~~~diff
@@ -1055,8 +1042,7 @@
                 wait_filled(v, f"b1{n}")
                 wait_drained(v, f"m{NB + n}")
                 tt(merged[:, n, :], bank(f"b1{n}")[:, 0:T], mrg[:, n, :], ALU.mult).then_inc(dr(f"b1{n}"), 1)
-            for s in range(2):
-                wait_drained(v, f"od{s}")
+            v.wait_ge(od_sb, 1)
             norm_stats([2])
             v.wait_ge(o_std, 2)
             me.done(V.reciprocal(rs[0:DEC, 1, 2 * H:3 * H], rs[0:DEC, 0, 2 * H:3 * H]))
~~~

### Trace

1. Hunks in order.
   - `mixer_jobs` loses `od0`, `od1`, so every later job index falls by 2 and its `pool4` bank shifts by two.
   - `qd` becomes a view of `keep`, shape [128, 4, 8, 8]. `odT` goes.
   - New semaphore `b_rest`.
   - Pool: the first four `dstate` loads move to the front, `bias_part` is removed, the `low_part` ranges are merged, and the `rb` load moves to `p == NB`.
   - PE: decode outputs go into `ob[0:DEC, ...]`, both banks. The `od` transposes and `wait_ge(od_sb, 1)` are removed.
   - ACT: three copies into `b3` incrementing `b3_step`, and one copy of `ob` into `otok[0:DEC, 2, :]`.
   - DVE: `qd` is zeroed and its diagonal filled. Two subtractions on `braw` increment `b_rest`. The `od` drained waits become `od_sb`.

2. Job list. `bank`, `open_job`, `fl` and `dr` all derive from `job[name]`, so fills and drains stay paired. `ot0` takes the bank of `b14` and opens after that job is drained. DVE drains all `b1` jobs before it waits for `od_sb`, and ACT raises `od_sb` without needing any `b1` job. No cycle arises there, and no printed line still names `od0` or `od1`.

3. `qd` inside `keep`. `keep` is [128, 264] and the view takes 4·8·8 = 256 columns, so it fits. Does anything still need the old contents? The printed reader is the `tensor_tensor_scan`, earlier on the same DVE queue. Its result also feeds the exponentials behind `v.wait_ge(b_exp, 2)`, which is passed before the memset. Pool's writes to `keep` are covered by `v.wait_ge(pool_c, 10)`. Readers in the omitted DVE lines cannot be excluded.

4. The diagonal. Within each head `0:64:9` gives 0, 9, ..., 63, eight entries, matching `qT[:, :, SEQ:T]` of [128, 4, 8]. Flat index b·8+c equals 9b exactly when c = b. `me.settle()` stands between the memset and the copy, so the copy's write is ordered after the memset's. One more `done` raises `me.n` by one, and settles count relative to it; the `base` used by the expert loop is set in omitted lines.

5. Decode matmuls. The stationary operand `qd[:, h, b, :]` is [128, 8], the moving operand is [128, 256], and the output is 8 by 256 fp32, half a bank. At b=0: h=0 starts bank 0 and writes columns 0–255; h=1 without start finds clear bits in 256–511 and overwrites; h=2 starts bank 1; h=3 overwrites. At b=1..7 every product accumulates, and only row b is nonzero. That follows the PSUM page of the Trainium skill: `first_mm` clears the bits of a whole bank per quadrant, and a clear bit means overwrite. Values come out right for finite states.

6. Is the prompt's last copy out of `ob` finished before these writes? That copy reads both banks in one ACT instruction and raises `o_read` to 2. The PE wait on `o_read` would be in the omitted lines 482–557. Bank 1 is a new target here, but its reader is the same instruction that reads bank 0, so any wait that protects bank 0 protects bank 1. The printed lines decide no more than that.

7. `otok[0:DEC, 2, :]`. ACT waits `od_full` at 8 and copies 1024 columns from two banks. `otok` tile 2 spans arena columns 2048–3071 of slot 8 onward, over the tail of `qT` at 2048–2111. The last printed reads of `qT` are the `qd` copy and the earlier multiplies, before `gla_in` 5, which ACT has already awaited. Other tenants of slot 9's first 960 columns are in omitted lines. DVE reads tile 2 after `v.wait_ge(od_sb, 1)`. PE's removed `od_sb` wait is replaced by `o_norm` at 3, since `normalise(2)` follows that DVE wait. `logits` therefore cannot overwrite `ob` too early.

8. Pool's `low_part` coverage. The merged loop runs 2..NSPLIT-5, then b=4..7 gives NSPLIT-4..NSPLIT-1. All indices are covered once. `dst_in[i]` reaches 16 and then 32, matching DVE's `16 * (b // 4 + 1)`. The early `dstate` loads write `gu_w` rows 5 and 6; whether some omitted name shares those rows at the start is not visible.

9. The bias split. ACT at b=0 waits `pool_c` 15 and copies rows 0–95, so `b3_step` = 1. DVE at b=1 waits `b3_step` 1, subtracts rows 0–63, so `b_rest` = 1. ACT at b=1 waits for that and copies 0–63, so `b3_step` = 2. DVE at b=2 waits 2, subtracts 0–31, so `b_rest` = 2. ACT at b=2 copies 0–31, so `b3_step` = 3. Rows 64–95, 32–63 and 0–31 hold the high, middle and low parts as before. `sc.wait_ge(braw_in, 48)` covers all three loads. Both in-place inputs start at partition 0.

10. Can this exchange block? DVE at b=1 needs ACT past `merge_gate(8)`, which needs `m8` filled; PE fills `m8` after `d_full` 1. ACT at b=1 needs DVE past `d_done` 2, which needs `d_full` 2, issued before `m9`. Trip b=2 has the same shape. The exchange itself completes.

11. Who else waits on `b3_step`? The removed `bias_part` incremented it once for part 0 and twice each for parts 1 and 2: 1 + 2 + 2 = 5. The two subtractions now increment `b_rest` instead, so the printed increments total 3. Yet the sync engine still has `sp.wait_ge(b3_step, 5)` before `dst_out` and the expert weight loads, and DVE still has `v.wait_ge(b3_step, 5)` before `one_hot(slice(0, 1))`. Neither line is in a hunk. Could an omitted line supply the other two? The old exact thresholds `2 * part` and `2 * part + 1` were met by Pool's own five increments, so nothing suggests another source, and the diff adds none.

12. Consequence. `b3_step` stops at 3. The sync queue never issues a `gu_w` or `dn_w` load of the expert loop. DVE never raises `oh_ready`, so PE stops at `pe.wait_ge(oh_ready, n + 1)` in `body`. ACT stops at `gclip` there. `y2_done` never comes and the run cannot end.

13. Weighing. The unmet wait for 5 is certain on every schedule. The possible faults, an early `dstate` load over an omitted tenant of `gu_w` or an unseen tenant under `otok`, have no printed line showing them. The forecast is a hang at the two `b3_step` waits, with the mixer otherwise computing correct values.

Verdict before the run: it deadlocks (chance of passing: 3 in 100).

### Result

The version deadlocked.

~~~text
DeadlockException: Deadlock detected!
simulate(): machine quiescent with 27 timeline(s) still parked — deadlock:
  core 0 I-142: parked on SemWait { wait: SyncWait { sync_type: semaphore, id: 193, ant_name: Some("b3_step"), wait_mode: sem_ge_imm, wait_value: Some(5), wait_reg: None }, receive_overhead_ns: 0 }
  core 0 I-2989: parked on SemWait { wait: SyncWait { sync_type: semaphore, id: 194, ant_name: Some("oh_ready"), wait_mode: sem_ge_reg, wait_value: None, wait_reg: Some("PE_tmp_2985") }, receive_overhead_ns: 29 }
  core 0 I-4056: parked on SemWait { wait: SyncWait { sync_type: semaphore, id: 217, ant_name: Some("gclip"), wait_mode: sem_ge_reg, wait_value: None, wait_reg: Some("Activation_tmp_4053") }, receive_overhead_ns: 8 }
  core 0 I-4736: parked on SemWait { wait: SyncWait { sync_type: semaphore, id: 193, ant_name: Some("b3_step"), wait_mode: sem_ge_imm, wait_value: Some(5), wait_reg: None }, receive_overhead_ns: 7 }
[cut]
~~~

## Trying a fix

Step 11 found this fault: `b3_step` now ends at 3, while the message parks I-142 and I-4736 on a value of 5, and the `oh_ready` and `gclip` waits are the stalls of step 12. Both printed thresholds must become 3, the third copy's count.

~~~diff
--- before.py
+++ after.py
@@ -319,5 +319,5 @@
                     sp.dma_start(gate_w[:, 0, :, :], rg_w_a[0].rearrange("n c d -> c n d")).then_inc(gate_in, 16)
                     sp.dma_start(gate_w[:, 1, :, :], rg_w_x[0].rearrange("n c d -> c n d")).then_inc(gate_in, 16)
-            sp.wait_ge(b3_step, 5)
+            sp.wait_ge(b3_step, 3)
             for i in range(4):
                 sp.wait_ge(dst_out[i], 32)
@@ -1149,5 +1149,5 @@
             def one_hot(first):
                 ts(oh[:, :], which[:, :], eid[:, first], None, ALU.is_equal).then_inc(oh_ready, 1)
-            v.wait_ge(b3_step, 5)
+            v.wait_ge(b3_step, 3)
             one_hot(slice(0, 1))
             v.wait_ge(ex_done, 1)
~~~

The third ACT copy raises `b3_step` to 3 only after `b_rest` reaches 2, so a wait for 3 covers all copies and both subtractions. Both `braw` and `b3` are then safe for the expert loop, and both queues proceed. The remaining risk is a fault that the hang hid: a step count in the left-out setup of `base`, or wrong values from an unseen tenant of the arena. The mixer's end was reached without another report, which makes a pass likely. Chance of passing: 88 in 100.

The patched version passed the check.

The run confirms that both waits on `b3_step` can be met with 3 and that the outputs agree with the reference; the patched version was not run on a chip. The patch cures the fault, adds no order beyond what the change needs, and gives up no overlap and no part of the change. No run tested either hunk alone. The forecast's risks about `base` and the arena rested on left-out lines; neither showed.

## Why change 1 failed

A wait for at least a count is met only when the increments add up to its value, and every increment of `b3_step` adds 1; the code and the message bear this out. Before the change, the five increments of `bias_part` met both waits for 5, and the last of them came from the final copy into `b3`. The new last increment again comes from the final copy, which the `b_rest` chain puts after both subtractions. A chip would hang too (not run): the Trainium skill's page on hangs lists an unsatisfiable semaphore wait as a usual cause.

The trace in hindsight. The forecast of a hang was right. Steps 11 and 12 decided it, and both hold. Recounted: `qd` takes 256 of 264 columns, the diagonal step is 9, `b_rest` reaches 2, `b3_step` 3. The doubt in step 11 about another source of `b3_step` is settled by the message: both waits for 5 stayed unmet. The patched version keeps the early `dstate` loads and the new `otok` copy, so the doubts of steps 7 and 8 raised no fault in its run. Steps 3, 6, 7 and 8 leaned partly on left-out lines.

▶ PROBLEM REQUIREMENTS
When the line with "simulate(): machine quiescent" is reached in the data above, begin copying, and stop after the line with "core 0 I-4056: parked"; copy each line exactly, both ends included.

▶ TASK RESULT
simulate(): machine quiescent with 27 timeline(s) still parked — deadlock:
  core 0 I-142: parked on SemWait { wait: SyncWait { sync_type: semaphore, id: 193, ant_name: Some("b3_step"), wait_mode: sem_ge_imm, wait_value: Some(5), wait_reg: None }, receive_overhead_ns: 0 }
  core 0 I-2989: parked on SemWait { wait: SyncWait { sync_type: semaphore, id: 194, ant_name: Some("oh_ready"), wait_mode: sem_ge_reg, wait_value: None, wait_reg: Some("PE_tmp_2985") }, receive_overhead_ns: 29 }
  core 0 I-4056: parked on SemWait { wait: SyncWait { sync_type: semaphore, id: 217, ant_name: Some("gclip"), wait_mode: sem_ge_reg, wait_value: None, wait_reg: Some("Activation_tmp_4053") }, receive_overhead_ns: 8 }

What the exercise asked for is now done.